** Instructions for the task **
Each line of the data below that carries the word "then" needs to be copied.

** Data records **
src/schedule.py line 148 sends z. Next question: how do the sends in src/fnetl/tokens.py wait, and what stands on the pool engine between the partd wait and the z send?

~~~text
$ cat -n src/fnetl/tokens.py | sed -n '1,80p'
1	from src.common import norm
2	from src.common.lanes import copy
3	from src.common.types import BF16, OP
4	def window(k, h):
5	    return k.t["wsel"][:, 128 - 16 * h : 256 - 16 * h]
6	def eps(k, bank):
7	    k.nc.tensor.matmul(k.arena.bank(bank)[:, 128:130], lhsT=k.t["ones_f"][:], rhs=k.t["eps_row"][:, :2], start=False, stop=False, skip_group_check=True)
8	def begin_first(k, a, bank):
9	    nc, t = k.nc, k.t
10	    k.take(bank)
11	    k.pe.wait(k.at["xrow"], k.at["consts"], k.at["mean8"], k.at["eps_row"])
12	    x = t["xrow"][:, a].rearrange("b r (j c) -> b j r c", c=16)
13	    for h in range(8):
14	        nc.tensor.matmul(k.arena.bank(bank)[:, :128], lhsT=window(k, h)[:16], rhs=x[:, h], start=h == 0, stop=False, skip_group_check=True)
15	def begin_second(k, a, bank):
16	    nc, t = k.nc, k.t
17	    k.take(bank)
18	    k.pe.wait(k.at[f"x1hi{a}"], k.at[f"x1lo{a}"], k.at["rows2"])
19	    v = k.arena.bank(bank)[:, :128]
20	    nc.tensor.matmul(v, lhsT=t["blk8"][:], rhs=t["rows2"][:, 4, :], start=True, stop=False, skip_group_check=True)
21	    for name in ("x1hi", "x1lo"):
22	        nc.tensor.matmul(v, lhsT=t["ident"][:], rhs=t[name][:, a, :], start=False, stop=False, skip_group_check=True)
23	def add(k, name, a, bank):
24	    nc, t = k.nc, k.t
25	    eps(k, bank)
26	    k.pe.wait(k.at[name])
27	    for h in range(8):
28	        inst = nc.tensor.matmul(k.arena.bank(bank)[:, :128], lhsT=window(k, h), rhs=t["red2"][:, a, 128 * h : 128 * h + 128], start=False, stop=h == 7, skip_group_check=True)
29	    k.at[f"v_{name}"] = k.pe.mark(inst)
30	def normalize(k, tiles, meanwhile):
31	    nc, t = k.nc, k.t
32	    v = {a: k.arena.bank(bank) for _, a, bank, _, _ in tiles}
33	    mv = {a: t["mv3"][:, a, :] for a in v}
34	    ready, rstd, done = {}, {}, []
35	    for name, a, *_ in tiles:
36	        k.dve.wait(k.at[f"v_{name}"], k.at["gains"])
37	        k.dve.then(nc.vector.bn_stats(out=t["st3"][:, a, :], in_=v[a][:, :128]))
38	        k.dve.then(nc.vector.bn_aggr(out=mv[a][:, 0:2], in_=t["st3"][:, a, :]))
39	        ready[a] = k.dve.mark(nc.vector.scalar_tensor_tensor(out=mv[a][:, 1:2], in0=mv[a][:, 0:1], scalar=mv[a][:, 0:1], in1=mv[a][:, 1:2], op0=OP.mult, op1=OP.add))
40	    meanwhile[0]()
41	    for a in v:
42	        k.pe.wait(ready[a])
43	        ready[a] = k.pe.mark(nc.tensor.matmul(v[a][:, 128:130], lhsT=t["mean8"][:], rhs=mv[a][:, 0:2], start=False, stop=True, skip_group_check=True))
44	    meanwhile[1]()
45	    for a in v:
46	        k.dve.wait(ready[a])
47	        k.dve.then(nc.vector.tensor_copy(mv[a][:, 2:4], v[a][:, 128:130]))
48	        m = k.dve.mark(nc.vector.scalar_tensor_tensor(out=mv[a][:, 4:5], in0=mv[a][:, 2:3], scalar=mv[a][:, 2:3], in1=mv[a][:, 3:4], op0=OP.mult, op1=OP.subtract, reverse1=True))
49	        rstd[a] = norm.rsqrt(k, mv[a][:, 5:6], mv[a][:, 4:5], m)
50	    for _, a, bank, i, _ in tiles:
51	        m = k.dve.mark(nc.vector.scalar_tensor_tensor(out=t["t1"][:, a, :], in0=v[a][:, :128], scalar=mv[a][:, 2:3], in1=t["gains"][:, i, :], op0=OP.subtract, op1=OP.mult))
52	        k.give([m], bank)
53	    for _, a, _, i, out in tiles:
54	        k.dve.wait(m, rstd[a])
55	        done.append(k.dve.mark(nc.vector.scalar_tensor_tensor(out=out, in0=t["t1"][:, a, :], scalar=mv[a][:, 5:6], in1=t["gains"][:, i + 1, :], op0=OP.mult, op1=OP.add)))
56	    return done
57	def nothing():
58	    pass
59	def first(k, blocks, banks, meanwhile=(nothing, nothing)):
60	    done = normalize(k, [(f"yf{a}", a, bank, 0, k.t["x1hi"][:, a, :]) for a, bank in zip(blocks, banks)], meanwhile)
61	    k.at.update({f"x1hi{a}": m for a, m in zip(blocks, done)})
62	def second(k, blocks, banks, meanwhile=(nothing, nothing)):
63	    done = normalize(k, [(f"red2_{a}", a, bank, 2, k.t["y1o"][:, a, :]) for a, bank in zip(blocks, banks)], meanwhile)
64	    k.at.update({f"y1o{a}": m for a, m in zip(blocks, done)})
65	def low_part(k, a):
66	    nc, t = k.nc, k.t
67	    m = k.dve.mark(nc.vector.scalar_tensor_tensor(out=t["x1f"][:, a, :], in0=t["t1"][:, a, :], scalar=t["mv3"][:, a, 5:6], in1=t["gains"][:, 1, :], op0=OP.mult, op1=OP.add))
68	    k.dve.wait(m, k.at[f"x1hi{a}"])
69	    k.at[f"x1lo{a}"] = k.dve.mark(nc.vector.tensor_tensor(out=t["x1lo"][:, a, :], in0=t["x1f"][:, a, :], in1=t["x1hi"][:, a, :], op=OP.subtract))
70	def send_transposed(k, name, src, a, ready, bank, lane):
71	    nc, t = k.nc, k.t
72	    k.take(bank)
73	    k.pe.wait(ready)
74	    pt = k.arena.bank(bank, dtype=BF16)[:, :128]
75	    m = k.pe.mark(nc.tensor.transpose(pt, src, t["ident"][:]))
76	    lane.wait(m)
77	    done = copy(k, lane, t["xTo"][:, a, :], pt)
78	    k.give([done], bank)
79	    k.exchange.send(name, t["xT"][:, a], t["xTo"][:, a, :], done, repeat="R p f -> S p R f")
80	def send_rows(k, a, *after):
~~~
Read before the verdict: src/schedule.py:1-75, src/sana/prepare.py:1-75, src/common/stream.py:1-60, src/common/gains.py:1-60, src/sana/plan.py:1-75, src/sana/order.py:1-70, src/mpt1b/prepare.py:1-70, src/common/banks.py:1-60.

** Response box **
37	        k.dve.then(nc.vector.bn_stats(out=t["st3"][:, a, :], in_=v[a][:, :128]))
38	        k.dve.then(nc.vector.bn_aggr(out=mv[a][:, 0:2], in_=t["st3"][:, a, :]))
47	        k.dve.then(nc.vector.tensor_copy(mv[a][:, 2:4], v[a][:, 128:130]))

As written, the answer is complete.